-- RECORDS TO PROCESS follows --

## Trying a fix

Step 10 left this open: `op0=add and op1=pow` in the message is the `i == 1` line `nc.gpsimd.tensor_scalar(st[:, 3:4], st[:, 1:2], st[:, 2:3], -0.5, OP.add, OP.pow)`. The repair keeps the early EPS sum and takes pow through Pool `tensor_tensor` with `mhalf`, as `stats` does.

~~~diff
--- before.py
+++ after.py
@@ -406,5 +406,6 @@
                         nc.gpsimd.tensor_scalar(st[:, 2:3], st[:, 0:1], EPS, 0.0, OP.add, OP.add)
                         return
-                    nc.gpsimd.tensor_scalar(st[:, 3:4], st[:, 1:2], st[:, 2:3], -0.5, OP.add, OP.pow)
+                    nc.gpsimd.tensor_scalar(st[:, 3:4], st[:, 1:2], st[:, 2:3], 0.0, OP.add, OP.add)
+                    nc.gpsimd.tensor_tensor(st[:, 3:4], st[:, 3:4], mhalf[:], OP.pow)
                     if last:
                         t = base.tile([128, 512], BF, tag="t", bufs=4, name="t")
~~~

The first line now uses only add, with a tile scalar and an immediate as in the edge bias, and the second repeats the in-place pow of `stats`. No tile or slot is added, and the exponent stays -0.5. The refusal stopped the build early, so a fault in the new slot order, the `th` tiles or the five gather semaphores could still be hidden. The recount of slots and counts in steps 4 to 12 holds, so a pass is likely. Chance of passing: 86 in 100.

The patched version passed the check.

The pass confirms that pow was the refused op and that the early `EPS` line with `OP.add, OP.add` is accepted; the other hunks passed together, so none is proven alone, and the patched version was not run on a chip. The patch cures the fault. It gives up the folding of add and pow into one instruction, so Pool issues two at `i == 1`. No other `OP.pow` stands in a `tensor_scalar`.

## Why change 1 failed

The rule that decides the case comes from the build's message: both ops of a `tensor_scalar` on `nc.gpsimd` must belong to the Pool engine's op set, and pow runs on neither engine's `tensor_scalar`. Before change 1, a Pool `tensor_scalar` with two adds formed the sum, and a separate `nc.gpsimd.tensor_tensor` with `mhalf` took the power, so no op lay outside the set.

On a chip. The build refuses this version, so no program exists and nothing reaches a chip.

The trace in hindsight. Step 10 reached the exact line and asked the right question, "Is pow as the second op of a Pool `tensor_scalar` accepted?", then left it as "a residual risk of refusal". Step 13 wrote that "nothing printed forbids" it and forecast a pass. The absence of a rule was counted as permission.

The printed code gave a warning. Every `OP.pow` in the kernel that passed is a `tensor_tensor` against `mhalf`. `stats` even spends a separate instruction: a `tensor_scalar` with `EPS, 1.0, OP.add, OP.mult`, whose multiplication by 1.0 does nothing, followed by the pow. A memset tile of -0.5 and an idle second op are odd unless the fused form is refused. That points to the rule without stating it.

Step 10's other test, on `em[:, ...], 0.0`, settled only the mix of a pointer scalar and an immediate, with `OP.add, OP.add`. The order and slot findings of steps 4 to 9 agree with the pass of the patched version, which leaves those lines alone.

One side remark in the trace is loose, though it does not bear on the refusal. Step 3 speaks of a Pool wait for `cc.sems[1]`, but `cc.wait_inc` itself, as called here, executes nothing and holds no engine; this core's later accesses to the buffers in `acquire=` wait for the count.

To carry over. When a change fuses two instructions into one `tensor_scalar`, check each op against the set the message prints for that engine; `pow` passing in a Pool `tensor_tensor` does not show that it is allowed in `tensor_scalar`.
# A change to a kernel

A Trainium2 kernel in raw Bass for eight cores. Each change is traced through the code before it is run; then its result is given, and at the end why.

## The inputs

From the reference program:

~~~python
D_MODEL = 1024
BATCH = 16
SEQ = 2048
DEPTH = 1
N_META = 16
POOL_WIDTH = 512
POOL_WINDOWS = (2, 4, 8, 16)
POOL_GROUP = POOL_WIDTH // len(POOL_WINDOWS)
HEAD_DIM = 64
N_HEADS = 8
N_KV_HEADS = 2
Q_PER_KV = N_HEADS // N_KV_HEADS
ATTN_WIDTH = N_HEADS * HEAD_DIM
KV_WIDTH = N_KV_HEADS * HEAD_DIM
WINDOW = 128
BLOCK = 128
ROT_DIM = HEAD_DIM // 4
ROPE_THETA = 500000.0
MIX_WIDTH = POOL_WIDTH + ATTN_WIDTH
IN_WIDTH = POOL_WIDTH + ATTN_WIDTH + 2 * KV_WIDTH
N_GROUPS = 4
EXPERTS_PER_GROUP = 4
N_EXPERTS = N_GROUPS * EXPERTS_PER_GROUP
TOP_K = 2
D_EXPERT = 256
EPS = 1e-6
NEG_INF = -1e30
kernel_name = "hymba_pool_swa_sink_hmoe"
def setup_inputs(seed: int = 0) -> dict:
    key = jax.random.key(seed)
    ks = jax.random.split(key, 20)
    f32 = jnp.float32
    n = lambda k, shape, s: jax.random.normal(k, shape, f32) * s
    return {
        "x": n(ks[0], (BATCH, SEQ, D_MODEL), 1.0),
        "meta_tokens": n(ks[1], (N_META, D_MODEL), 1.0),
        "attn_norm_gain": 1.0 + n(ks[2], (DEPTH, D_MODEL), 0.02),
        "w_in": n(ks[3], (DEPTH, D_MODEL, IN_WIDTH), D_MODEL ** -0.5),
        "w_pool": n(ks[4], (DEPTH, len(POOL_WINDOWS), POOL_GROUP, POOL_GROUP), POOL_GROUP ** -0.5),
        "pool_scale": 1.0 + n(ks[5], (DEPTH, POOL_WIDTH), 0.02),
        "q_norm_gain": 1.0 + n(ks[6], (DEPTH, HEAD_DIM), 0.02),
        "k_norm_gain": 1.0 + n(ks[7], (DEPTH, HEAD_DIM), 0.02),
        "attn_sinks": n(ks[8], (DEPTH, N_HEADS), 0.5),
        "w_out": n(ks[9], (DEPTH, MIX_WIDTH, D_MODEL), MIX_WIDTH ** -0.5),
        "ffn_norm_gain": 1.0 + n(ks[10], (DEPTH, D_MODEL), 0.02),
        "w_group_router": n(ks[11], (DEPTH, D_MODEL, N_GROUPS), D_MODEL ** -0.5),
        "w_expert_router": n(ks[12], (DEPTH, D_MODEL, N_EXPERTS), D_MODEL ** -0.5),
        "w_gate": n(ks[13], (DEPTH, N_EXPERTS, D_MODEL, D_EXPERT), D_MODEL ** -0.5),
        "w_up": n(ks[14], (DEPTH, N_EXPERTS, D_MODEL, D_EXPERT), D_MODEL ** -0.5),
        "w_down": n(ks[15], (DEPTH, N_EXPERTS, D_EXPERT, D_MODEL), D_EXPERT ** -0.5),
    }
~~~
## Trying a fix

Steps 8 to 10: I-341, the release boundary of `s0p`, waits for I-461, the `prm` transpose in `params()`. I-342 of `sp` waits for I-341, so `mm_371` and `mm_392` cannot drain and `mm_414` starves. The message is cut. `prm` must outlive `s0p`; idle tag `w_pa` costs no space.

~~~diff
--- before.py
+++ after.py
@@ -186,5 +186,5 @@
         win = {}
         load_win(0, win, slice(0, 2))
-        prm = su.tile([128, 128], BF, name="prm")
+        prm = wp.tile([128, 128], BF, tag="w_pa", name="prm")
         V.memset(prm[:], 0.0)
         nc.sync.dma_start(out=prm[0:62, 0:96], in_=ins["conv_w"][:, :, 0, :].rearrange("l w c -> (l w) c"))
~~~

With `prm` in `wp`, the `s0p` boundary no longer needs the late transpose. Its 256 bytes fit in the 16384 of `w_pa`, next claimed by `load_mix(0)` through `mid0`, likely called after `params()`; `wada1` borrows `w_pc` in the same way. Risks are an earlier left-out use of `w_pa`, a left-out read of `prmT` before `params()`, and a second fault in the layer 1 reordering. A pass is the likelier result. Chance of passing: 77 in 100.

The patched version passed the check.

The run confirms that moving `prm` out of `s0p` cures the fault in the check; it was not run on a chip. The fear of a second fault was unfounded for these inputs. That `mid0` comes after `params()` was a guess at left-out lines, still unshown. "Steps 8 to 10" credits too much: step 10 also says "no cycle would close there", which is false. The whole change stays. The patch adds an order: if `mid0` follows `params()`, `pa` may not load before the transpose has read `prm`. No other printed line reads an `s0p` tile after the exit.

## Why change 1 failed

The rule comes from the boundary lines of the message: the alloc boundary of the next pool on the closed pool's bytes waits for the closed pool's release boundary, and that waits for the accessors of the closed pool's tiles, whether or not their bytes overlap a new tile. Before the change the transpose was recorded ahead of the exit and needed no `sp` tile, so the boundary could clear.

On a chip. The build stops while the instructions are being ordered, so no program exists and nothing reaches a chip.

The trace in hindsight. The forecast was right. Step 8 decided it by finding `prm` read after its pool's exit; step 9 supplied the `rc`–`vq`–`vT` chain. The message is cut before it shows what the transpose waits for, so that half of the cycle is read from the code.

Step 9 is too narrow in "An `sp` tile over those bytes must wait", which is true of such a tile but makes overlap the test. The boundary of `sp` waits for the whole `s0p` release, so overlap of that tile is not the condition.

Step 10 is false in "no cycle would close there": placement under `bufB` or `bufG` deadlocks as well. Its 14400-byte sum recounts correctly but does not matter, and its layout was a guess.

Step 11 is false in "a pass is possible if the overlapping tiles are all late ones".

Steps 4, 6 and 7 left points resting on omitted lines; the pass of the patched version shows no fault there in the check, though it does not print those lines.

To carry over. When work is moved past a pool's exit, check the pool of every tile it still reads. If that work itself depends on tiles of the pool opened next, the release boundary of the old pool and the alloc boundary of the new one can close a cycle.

-- RECORDS TO PROCESS concluded --

> [WORK REQUEST]: The required answer is the exact run of lines above starting at the line with "EPS, 0.0, OP.add, OP.add)" and ending at the line with "The trace in hindsight. Step", with both ends present.

> [YOUR RESPONSE]:
                         nc.gpsimd.tensor_scalar(st[:, 2:3], st[:, 0:1], EPS, 0.0, OP.add, OP.add)
                         return
-                    nc.gpsimd.tensor_scalar(st[:, 3:4], st[:, 1:2], st[:, 2:3], -0.5, OP.add, OP.pow)
+                    nc.gpsimd.tensor_scalar(st[:, 3:4], st[:, 1:2], st[:, 2:3], 0.0, OP.add, OP.add)
+                    nc.gpsimd.tensor_tensor(st[:, 3:4], st[:, 3:4], mhalf[:], OP.pow)
                     if last:
                         t = base.tile([128, 512], BF, tag="t", bufs=4, name="t")
~~~

The first line now uses only add, with a tile scalar and an immediate as in the edge bias, and the second repeats the in-place pow of `stats`. No tile or slot is added, and the exponent stays -0.5. The refusal stopped the build early, so a fault in the new slot order, the `th` tiles or the five gather semaphores could still be hidden. The recount of slots and counts in steps 4 to 12 holds, so a pass is likely. Chance of passing: 86 in 100.

The patched version passed the check.

The pass confirms that pow was the refused op and that the early `EPS` line with `OP.add, OP.add` is accepted; the other hunks passed together, so none is proven alone, and the patched version was not run on a chip. The patch cures the fault. It gives up the folding of add and pow into one instruction, so Pool issues two at `i == 1`. No other `OP.pow` stands in a `tensor_scalar`.

## Why change 1 failed

The rule that decides the case comes from the build's message: both ops of a `tensor_scalar` on `nc.gpsimd` must belong to the Pool engine's op set, and pow runs on neither engine's `tensor_scalar`. Before change 1, a Pool `tensor_scalar` with two adds formed the sum, and a separate `nc.gpsimd.tensor_tensor` with `mhalf` took the power, so no op lay outside the set.

On a chip. The build refuses this version, so no program exists and nothing reaches a chip.

The trace in hindsight. Step 10 reached the exact line and asked the right question, "Is pow as the second op of a Pool `tensor_scalar` accepted?", then left it as "a residual risk of refusal". Step 13 wrote that "nothing printed forbids" it and forecast a pass. The absence of a rule was counted as permission.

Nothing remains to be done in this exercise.